## YOUR GOAL
Lift out, unaltered, the lines of the material below between the line holding "r = _run(nc, [arrays], core_ids=[0])" and the line holding "## The check", counting both.

## DATA TO PROCESS
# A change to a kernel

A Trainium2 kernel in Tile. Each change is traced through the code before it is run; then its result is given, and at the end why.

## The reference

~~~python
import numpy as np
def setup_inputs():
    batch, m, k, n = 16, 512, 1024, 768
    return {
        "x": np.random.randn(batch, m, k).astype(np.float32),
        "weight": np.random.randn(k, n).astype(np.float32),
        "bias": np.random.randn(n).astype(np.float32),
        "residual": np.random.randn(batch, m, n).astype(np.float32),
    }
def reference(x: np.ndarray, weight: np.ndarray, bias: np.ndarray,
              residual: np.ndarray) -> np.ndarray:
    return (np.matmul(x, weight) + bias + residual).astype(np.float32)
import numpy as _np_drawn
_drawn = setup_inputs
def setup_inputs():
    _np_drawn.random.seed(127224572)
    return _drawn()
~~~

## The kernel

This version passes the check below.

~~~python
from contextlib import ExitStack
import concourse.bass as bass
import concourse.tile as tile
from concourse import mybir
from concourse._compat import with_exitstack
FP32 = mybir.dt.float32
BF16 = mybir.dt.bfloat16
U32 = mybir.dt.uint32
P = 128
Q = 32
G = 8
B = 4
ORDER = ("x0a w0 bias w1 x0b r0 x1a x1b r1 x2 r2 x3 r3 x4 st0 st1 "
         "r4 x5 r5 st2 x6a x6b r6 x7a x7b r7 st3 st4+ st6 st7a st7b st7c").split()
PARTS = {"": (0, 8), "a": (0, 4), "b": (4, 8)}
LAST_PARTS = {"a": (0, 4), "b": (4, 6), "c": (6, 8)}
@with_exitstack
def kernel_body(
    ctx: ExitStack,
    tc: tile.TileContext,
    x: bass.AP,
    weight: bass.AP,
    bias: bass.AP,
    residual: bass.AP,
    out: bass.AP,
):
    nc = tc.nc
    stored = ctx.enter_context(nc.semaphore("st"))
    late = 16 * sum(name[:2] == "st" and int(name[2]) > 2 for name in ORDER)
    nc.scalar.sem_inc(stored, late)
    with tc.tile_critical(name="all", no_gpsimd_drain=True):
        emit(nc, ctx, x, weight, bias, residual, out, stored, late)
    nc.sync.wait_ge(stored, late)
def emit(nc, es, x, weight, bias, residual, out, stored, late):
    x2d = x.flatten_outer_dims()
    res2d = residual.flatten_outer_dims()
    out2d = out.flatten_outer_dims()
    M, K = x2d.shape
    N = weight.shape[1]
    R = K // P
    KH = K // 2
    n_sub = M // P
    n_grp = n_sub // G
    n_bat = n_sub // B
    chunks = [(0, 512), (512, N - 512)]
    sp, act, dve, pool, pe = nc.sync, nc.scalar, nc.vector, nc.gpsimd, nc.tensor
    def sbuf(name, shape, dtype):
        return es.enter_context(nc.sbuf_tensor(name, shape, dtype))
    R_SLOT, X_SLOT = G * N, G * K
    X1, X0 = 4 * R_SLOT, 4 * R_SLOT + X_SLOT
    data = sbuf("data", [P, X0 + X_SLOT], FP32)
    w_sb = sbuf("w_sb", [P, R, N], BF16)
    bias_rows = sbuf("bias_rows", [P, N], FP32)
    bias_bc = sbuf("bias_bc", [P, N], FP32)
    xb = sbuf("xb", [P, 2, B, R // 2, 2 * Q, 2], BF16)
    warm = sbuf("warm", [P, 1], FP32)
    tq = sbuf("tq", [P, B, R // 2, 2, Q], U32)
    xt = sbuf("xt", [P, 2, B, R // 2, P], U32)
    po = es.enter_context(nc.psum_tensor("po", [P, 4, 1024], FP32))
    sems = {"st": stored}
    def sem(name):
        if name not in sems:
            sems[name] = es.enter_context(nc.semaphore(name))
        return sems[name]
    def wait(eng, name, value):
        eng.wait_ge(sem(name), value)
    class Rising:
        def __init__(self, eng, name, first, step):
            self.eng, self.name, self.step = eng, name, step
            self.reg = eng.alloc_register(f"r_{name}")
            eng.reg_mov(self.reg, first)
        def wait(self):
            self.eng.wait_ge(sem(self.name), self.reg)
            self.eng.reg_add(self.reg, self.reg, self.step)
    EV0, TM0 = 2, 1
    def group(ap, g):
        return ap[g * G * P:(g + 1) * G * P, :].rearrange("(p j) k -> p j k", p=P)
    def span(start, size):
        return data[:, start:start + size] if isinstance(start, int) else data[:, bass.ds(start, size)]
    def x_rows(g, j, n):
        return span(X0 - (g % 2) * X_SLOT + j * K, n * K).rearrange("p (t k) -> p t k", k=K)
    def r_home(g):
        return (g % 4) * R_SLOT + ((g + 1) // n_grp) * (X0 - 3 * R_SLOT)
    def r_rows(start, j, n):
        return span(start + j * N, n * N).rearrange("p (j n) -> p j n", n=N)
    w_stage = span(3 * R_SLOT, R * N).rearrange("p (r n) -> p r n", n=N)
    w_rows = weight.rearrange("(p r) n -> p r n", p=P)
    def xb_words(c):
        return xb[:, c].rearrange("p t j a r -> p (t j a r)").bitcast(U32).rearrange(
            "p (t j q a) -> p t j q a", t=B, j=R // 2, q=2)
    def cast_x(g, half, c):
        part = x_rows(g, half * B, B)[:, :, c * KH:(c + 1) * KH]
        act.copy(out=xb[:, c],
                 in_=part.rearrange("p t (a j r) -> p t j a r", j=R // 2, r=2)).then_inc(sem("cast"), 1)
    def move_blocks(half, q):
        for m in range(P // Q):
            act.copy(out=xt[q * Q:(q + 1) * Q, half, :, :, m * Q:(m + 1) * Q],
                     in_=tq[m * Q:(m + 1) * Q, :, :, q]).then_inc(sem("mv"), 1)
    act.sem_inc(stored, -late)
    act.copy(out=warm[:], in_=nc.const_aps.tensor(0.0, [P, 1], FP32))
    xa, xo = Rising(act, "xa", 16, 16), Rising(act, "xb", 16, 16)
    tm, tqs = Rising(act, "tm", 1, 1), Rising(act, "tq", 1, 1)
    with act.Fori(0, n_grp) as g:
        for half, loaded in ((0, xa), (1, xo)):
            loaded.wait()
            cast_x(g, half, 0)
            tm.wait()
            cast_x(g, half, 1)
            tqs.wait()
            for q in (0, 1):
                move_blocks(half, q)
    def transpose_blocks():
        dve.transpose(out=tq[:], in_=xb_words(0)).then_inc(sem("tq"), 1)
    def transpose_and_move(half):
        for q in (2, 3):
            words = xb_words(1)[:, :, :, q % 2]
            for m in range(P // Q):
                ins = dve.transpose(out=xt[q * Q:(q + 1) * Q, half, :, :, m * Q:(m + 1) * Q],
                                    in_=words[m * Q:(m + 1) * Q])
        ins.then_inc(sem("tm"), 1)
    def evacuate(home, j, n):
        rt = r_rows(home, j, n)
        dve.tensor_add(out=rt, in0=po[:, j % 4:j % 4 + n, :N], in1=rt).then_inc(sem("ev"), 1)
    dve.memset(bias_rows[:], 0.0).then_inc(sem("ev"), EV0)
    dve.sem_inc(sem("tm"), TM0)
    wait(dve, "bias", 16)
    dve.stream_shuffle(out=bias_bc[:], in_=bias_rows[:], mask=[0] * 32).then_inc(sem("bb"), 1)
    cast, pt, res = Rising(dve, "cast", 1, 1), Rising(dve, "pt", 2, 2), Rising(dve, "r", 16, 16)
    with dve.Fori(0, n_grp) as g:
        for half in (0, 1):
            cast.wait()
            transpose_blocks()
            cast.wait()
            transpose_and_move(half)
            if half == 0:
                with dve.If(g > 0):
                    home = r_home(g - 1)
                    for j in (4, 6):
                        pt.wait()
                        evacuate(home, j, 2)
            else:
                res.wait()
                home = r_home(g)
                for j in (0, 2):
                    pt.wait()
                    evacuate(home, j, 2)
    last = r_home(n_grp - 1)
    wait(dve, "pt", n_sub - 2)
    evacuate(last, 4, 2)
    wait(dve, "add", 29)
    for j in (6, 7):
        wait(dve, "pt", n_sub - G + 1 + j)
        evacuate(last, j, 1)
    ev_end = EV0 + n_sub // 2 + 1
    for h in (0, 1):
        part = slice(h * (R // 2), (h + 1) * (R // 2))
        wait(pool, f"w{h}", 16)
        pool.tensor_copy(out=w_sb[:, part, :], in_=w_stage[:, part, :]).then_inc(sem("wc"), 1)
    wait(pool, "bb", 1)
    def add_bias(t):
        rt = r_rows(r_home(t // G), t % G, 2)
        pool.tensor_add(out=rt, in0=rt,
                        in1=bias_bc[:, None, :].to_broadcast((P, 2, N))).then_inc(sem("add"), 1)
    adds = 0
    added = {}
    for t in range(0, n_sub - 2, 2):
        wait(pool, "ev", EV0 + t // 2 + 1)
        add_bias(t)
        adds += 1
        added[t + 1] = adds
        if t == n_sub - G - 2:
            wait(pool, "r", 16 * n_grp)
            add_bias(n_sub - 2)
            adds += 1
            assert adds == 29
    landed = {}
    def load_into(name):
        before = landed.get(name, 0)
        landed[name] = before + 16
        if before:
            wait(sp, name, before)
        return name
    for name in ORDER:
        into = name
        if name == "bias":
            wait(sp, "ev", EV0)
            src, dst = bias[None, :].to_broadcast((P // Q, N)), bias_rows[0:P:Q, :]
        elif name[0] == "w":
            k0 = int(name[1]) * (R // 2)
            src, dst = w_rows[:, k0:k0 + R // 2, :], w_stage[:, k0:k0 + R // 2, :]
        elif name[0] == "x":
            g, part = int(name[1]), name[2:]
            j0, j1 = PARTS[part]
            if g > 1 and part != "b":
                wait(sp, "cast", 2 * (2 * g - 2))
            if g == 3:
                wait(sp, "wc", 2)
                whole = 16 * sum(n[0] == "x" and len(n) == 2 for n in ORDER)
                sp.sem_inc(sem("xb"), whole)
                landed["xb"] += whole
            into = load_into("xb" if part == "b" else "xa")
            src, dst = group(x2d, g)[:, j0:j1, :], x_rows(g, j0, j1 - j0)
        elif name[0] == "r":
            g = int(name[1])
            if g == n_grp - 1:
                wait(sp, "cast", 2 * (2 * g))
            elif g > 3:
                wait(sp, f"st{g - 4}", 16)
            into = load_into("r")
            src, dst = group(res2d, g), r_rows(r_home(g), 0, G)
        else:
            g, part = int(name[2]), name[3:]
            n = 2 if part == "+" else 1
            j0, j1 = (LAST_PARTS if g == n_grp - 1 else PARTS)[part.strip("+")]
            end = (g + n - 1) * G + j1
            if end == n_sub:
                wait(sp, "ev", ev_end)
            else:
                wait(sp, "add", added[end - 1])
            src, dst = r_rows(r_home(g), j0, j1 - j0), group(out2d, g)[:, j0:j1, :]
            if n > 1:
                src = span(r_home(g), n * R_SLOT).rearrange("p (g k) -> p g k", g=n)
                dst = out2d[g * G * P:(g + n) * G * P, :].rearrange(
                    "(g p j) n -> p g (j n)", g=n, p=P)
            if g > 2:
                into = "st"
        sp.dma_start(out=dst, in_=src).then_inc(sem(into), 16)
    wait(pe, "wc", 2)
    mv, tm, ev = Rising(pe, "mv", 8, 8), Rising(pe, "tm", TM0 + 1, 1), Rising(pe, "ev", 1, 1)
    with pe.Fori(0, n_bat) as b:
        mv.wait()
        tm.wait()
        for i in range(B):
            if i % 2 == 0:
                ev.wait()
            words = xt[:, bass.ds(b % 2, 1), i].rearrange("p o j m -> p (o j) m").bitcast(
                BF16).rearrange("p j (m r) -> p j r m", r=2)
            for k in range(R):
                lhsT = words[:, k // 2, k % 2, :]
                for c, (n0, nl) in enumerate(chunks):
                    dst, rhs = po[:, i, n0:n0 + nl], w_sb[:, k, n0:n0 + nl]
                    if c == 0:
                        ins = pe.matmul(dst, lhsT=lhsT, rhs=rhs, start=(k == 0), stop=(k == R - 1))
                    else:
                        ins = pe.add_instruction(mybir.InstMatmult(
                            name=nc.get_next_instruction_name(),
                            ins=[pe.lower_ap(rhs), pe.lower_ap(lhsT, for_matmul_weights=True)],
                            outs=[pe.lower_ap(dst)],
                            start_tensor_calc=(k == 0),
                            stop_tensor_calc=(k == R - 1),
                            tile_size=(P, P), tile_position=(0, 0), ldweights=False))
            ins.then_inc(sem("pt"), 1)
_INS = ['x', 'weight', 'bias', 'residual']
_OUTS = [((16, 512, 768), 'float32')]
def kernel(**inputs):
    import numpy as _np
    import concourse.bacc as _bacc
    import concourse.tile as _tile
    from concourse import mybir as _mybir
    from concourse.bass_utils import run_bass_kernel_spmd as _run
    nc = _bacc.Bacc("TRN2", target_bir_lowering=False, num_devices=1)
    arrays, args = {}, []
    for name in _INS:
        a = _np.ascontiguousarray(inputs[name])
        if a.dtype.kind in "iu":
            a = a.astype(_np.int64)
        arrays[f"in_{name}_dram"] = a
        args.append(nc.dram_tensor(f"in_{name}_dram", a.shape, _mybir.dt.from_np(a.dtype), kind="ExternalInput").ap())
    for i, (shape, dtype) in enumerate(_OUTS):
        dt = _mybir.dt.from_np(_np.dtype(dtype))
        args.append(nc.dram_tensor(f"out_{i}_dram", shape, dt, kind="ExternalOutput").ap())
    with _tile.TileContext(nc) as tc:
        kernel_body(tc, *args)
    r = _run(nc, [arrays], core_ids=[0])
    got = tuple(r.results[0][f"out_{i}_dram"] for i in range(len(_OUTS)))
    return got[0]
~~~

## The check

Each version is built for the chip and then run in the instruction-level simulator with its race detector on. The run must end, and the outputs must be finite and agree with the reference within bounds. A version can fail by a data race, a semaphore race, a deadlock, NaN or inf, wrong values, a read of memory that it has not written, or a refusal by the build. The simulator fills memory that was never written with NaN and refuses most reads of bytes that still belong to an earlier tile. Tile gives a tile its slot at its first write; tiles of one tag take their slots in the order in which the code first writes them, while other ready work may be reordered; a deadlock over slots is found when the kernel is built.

## OUTPUT
    r = _run(nc, [arrays], core_ids=[0])
    got = tuple(r.results[0][f"out_{i}_dram"] for i in range(len(_OUTS)))
    return got[0]
~~~

## The check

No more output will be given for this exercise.